### Task inputs
******

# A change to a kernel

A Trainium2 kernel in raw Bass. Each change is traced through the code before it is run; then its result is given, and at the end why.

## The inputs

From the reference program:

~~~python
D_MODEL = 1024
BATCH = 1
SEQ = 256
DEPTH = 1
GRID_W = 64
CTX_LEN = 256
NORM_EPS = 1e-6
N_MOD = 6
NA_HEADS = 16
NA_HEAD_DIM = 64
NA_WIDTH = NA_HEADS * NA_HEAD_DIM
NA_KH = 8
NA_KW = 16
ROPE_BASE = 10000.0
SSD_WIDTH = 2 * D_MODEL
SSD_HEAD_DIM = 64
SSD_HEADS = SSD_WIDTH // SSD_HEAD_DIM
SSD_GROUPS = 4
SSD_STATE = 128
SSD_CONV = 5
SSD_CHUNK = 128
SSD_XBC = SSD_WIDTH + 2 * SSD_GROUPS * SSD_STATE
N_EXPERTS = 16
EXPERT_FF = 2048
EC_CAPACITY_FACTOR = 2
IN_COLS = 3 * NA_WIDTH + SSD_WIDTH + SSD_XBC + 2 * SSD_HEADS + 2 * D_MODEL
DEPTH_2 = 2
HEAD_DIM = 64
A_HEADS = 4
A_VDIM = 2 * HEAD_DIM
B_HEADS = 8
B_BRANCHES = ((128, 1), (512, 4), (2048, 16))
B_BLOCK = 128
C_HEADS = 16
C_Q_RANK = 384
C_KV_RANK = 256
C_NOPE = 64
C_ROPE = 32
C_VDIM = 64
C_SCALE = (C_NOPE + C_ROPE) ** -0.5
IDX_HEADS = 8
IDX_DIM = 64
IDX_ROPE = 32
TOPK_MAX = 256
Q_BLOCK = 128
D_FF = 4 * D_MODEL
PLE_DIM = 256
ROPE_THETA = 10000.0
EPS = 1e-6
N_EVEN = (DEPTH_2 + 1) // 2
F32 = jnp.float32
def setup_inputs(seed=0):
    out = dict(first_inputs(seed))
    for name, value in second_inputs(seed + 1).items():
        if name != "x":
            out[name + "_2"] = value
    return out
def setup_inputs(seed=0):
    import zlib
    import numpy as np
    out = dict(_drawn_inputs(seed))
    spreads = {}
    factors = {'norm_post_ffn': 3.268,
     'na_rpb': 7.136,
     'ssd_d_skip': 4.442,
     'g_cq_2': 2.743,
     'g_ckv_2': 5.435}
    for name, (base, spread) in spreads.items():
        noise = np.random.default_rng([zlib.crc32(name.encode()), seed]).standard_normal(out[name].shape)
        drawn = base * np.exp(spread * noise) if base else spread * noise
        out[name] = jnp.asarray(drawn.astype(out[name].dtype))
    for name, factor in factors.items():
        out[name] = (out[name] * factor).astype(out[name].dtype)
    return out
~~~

******

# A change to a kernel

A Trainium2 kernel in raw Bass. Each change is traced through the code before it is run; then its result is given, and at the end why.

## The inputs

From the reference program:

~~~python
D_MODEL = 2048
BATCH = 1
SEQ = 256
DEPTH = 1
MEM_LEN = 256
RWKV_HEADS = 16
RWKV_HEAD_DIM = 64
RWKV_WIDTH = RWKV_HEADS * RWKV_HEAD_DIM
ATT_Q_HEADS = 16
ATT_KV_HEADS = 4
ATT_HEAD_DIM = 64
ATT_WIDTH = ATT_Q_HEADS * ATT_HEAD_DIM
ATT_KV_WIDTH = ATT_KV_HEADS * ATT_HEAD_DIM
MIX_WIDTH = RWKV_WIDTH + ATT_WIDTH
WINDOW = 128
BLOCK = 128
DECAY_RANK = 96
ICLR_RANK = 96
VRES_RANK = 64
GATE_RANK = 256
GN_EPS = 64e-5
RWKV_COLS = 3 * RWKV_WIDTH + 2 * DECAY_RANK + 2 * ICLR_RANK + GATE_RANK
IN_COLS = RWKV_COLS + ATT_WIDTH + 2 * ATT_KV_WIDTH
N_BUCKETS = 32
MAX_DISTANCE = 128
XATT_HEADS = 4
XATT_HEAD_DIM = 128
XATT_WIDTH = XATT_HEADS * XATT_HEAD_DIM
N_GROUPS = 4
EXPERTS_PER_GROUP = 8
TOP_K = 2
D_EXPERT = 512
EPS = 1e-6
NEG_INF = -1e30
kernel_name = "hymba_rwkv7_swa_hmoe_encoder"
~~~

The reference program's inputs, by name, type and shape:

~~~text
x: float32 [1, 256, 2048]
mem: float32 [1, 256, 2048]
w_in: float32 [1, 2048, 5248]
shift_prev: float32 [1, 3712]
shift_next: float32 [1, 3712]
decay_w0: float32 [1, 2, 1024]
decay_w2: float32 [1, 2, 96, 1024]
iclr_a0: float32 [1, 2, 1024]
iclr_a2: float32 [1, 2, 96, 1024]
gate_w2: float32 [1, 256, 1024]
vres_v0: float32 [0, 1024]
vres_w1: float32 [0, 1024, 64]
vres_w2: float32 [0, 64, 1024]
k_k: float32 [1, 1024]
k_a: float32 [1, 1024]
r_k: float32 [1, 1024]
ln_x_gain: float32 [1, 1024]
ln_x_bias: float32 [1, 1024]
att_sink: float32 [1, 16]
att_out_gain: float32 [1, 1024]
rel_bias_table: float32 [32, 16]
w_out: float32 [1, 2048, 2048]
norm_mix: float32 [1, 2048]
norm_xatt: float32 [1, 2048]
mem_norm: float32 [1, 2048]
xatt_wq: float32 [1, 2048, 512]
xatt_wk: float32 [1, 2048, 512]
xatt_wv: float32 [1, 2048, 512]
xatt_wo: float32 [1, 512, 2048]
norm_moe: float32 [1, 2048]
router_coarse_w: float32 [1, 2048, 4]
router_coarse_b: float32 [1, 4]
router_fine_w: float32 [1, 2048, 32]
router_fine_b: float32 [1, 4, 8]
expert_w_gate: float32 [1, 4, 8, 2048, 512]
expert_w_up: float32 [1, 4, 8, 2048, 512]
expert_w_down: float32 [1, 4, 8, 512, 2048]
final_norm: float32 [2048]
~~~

******

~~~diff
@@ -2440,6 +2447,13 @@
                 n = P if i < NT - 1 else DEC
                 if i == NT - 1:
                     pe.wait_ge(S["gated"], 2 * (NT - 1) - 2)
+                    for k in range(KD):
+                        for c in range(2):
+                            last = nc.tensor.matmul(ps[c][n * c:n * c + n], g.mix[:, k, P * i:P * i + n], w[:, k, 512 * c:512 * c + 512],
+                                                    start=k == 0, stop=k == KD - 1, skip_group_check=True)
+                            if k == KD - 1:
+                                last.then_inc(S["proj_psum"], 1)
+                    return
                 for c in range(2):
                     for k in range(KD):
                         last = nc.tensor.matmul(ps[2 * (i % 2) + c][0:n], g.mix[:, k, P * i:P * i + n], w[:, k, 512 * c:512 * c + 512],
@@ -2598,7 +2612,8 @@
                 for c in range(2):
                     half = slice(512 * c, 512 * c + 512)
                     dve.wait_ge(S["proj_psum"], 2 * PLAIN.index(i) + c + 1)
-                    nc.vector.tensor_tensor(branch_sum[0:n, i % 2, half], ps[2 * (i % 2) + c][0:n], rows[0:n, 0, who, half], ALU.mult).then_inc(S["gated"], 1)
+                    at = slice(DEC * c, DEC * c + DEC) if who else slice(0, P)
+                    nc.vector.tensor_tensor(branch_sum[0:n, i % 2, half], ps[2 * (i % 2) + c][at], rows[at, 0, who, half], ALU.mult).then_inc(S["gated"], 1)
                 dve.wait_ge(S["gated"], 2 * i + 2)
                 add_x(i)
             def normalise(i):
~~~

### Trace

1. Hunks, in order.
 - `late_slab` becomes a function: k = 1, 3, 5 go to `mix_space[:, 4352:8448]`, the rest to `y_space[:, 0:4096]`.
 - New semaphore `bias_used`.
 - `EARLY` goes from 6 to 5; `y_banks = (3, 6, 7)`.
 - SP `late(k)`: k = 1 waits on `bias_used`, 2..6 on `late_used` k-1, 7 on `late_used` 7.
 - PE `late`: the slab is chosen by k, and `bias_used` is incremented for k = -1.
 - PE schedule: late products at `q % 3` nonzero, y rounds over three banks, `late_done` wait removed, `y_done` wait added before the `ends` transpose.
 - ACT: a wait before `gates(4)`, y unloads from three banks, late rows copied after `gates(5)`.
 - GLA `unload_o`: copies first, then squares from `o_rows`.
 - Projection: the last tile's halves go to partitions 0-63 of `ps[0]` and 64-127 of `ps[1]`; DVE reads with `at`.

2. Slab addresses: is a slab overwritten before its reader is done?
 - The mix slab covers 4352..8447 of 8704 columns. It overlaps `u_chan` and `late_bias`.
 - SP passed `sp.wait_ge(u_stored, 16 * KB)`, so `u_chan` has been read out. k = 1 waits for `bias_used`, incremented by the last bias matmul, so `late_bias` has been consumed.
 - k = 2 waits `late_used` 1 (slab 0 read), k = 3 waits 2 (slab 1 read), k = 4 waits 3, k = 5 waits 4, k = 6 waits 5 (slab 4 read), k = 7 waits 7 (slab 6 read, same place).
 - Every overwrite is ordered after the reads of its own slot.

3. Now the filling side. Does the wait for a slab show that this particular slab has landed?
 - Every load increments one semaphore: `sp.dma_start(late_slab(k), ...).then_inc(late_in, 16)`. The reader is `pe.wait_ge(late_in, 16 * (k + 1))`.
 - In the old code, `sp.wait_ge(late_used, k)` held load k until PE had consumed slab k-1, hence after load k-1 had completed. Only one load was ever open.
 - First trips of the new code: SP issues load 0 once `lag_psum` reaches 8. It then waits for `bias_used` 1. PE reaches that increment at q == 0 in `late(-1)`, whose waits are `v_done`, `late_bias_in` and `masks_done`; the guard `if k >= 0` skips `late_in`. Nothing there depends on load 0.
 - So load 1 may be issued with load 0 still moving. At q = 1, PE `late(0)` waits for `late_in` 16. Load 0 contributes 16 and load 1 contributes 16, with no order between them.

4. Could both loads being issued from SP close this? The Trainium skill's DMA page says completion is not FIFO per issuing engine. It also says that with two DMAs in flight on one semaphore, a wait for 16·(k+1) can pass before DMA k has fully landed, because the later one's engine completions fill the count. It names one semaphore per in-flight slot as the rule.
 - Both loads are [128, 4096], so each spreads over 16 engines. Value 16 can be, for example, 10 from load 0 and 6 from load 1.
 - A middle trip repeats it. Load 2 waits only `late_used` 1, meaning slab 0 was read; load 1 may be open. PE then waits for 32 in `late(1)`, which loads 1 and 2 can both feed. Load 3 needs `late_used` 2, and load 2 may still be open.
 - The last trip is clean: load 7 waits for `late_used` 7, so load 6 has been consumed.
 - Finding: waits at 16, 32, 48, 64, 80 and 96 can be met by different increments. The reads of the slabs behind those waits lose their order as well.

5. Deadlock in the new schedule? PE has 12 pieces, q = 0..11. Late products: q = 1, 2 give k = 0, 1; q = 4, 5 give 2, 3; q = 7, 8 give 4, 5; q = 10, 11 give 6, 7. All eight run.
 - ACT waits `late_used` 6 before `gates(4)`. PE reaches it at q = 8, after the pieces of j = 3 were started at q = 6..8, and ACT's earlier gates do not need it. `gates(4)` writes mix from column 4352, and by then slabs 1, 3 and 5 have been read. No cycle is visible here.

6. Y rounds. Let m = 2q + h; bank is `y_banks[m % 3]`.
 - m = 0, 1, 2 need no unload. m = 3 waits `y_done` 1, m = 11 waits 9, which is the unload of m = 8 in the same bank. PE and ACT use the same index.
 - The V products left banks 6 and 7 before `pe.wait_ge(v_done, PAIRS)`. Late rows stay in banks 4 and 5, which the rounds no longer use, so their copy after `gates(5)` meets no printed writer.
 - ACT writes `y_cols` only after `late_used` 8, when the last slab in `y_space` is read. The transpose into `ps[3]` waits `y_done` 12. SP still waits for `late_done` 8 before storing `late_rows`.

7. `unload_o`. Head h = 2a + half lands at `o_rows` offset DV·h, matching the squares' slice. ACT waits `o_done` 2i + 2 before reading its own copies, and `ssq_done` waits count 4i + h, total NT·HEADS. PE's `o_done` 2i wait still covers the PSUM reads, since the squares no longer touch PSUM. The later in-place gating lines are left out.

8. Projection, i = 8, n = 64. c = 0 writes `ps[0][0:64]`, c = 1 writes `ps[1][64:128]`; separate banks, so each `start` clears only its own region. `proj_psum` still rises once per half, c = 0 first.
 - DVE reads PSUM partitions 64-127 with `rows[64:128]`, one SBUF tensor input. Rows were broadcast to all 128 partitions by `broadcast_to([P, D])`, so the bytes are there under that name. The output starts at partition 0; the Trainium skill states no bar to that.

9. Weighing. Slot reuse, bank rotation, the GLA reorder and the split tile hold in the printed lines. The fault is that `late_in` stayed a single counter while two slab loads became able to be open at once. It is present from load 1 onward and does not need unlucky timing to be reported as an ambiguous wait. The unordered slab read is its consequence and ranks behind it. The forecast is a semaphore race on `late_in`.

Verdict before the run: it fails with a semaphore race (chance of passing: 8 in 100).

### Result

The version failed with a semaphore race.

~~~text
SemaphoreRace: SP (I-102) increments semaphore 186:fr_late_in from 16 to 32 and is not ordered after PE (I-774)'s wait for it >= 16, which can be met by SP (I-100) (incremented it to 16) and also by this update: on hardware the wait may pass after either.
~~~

******

### Exercise instructions
In the entries above, find the line with "- ACT writes" and the line with "- DVE reads", then set down exactly those two and every line between them, nothing else.

### Exercise output
 - ACT writes `y_cols` only after `late_used` 8, when the last slab in `y_space` is read. The transpose into `ps[3]` waits `y_done` 12. SP still waits for `late_done` 8 before storing `late_rows`.

7. `unload_o`. Head h = 2a + half lands at `o_rows` offset DV·h, matching the squares' slice. ACT waits `o_done` 2i + 2 before reading its own copies, and `ssq_done` waits count 4i + h, total NT·HEADS. PE's `o_done` 2i wait still covers the PSUM reads, since the squares no longer touch PSUM. The later in-place gating lines are left out.

8. Projection, i = 8, n = 64. c = 0 writes `ps[0][0:64]`, c = 1 writes `ps[1][64:128]`; separate banks, so each `start` clears only its own region. `proj_psum` still rises once per half, c = 0 first.
 - DVE reads PSUM partitions 64-127 with `rows[64:128]`, one SBUF tensor input. Rows were broadcast to all 128 partitions by `broadcast_to([P, D])`, so the bytes are there under that name. The output starts at partition 0; the Trainium skill states no bar to that.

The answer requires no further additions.